In the entries below, find the line with "its index alone." and the line with "at 40–41 KB". Return those two lines and all lines between them, exactly.

[Stored items from a collection]
================
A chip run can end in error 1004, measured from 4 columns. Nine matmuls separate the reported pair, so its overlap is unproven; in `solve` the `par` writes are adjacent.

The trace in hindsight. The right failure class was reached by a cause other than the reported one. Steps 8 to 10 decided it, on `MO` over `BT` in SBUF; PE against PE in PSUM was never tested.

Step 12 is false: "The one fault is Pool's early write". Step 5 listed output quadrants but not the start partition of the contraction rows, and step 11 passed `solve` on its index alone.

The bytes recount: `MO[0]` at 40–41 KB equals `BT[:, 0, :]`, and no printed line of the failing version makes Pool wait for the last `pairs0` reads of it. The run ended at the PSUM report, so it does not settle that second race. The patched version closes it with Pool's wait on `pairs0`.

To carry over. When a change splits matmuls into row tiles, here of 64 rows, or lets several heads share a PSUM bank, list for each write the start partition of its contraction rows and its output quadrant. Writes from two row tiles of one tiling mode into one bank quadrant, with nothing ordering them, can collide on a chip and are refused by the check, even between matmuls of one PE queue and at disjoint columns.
================
Exercise output:
Step 12 is false: "The one fault is Pool's early write". Step 5 listed output quadrants but not the start partition of the contraction rows, and step 11 passed `solve` on its index alone.

The bytes recount: `MO[0]` at 40–41 KB equals `BT[:, 0, :]`, and no printed line of the failing version makes Pool wait for the last `pairs0` reads of it. The run ended at the PSUM report, so it does not settle that second race. The patched version closes it with Pool's wait on `pairs0`.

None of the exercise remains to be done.